(Recorded data)
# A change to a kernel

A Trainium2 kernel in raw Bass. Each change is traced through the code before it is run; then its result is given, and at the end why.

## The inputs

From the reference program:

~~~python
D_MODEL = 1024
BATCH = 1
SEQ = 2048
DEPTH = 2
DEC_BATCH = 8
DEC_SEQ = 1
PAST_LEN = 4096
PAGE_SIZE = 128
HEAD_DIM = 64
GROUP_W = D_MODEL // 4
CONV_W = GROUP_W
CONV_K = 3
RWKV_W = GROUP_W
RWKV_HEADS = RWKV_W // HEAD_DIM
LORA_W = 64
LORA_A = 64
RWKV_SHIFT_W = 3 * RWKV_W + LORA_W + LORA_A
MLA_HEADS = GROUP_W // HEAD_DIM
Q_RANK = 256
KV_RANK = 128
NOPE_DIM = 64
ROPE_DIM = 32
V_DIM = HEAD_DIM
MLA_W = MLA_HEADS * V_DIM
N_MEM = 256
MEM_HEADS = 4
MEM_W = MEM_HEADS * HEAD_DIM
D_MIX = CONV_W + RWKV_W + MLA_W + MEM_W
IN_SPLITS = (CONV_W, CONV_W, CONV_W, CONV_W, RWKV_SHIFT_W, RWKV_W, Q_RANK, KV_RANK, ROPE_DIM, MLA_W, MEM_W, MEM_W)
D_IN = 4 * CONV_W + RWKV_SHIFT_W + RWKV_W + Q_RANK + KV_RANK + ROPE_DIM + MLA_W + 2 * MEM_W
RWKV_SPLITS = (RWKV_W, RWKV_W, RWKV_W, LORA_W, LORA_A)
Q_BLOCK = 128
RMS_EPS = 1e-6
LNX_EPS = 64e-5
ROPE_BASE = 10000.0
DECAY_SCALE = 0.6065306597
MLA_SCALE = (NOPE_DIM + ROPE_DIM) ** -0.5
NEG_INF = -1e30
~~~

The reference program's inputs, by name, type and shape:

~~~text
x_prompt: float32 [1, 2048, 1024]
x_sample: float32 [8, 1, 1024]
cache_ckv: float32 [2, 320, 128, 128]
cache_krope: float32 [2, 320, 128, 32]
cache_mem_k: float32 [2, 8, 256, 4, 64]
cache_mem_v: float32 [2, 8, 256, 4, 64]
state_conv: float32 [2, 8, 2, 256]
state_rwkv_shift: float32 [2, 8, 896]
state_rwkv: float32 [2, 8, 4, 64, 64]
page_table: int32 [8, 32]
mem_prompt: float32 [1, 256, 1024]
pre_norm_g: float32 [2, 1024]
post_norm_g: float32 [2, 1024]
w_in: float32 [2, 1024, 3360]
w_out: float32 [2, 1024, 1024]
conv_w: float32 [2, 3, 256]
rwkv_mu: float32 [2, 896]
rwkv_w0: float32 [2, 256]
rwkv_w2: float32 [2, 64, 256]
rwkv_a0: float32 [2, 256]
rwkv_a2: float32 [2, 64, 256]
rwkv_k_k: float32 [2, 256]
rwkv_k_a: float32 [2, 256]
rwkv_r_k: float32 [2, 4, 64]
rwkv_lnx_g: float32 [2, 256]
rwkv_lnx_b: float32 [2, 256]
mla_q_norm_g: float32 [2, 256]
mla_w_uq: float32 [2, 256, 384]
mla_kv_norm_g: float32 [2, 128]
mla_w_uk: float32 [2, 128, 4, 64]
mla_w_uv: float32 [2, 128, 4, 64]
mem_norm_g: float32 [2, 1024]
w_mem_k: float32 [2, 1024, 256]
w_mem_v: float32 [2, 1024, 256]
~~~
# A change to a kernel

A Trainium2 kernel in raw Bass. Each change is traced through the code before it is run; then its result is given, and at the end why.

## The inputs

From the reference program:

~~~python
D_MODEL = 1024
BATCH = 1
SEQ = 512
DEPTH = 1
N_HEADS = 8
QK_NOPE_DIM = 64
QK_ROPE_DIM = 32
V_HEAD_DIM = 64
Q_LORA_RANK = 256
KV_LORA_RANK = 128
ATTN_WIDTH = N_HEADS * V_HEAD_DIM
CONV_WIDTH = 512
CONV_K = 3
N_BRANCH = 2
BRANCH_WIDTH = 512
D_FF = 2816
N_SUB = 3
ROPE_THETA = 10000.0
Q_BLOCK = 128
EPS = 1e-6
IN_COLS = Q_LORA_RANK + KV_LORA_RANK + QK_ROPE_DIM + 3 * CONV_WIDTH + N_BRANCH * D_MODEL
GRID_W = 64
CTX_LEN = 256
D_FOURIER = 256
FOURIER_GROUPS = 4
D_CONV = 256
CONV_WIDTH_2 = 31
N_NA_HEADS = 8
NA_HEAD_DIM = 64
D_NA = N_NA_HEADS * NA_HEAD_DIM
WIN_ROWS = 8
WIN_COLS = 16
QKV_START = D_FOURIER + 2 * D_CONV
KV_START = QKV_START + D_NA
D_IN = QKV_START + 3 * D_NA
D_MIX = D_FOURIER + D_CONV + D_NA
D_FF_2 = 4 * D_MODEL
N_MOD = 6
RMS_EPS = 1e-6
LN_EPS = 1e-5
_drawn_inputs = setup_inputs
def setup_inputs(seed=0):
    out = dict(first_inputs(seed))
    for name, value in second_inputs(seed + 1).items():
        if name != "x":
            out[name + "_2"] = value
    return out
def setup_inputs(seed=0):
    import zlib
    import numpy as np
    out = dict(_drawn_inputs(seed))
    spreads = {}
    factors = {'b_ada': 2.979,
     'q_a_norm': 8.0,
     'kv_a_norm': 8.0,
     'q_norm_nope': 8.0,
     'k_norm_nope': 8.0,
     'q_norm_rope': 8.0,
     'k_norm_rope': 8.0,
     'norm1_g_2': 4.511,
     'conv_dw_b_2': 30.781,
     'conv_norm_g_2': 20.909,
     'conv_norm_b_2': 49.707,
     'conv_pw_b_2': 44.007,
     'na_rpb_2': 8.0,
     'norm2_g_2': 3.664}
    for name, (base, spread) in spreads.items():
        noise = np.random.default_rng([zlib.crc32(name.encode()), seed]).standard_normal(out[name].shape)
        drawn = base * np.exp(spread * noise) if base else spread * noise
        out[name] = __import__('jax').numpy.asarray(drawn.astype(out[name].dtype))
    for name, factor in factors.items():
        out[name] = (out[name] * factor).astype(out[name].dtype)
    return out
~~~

### Task requirements
Using the records above, select and copy every line that has the word "shape".

### Answer to this problem
The reference program's inputs, by name, type and shape:
        noise = np.random.default_rng([zlib.crc32(name.encode()), seed]).standard_normal(out[name].shape)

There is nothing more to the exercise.